§ **Work instruction**: Please return every line in the entries below with the word "stop" in it.

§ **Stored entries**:
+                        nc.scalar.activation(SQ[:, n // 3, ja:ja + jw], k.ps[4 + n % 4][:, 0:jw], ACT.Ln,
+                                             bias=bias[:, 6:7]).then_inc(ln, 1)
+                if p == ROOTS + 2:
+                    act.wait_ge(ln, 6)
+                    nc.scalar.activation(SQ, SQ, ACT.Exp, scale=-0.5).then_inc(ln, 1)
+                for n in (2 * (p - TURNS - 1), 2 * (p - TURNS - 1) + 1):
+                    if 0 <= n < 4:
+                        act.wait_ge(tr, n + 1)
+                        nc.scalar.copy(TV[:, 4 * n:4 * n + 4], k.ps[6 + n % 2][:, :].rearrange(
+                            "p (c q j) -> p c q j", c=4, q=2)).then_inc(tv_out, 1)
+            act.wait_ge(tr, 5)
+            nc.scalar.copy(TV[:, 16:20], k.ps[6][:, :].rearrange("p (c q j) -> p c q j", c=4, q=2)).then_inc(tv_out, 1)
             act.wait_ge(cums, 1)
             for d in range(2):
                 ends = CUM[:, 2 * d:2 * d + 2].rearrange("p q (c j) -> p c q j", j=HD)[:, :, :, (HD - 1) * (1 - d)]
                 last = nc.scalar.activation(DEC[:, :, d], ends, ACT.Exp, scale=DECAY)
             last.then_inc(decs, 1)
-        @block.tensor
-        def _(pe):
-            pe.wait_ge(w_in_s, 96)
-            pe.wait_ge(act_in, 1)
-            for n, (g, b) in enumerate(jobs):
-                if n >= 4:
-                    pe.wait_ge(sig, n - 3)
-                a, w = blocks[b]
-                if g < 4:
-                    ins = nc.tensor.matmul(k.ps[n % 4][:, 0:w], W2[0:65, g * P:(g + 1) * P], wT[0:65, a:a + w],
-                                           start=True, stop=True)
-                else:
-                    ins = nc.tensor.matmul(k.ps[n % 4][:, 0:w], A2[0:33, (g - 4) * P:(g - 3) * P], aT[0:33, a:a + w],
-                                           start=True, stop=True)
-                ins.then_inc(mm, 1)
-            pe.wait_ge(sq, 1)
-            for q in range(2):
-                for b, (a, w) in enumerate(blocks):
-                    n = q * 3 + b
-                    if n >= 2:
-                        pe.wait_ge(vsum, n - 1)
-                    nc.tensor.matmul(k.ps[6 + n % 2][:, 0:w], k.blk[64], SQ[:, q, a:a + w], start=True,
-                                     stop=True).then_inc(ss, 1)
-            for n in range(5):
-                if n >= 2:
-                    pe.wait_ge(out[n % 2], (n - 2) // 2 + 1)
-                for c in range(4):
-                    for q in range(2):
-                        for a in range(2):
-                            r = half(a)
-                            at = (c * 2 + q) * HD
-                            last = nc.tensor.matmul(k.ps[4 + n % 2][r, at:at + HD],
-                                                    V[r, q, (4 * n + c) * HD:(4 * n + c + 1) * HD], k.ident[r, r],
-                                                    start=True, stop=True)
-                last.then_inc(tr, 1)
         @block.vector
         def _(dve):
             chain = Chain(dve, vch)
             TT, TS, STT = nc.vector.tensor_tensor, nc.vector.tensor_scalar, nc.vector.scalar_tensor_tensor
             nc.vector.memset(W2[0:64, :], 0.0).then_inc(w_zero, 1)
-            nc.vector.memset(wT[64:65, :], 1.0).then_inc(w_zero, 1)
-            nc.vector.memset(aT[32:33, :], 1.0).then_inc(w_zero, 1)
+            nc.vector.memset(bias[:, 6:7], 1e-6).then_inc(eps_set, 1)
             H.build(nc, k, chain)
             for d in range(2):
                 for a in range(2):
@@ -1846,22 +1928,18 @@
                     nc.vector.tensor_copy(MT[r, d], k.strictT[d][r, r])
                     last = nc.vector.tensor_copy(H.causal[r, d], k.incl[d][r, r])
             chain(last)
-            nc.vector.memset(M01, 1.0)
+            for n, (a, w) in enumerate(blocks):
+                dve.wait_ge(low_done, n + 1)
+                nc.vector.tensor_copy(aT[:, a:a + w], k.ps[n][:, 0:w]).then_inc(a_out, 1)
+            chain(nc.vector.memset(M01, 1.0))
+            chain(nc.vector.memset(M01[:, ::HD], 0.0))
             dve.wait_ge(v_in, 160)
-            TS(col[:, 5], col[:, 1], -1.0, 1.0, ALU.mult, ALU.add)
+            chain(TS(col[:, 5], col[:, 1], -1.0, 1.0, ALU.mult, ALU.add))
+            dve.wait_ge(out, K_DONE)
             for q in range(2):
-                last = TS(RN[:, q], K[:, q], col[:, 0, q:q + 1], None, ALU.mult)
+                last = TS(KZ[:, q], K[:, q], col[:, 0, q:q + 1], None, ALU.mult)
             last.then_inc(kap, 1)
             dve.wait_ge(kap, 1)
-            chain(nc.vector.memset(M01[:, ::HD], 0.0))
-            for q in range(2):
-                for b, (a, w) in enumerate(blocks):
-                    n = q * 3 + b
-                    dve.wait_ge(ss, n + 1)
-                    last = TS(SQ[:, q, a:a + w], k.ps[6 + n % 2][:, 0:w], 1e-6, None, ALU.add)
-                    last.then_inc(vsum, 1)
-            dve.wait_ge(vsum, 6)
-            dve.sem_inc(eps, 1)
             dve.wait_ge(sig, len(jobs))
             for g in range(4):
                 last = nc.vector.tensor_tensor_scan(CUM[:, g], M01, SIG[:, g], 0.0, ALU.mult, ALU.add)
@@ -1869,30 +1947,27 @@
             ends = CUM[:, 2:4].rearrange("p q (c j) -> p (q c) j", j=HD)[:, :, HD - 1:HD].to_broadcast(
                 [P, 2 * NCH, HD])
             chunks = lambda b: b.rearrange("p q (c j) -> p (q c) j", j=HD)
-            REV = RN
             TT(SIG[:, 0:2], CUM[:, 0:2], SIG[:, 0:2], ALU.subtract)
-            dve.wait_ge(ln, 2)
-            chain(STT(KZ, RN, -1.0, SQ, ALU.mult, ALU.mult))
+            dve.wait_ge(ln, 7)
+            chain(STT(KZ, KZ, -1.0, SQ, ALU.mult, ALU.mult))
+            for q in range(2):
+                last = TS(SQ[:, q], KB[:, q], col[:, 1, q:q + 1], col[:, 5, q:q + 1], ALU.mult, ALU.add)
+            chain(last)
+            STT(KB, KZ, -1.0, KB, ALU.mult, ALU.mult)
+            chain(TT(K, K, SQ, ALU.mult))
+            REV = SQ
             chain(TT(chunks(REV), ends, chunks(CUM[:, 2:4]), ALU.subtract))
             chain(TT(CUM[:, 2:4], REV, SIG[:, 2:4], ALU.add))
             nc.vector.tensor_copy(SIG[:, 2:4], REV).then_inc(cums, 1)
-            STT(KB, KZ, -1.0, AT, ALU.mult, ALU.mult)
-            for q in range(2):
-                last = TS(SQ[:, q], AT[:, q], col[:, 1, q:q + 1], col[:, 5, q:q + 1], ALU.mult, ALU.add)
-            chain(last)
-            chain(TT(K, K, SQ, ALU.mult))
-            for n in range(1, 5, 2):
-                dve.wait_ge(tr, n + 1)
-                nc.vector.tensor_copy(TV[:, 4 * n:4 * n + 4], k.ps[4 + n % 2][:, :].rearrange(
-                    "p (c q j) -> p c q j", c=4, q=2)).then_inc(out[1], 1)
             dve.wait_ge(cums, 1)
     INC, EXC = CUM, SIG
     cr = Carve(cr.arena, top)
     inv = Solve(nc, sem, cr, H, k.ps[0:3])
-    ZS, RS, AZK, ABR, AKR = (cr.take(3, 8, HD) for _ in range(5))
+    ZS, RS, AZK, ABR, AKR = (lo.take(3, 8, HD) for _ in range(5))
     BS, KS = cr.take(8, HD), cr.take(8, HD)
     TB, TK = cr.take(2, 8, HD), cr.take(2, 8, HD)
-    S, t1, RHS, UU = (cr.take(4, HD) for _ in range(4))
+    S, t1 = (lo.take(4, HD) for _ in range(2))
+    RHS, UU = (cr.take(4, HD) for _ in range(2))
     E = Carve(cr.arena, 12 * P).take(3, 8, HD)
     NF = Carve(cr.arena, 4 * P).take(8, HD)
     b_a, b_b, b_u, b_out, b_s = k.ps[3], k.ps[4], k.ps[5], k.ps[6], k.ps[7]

§ **Exercise response**:
-                                           start=True, stop=True)
-                                           start=True, stop=True)
-                                     stop=True).then_inc(ss, 1)
-                                                    start=True, stop=True)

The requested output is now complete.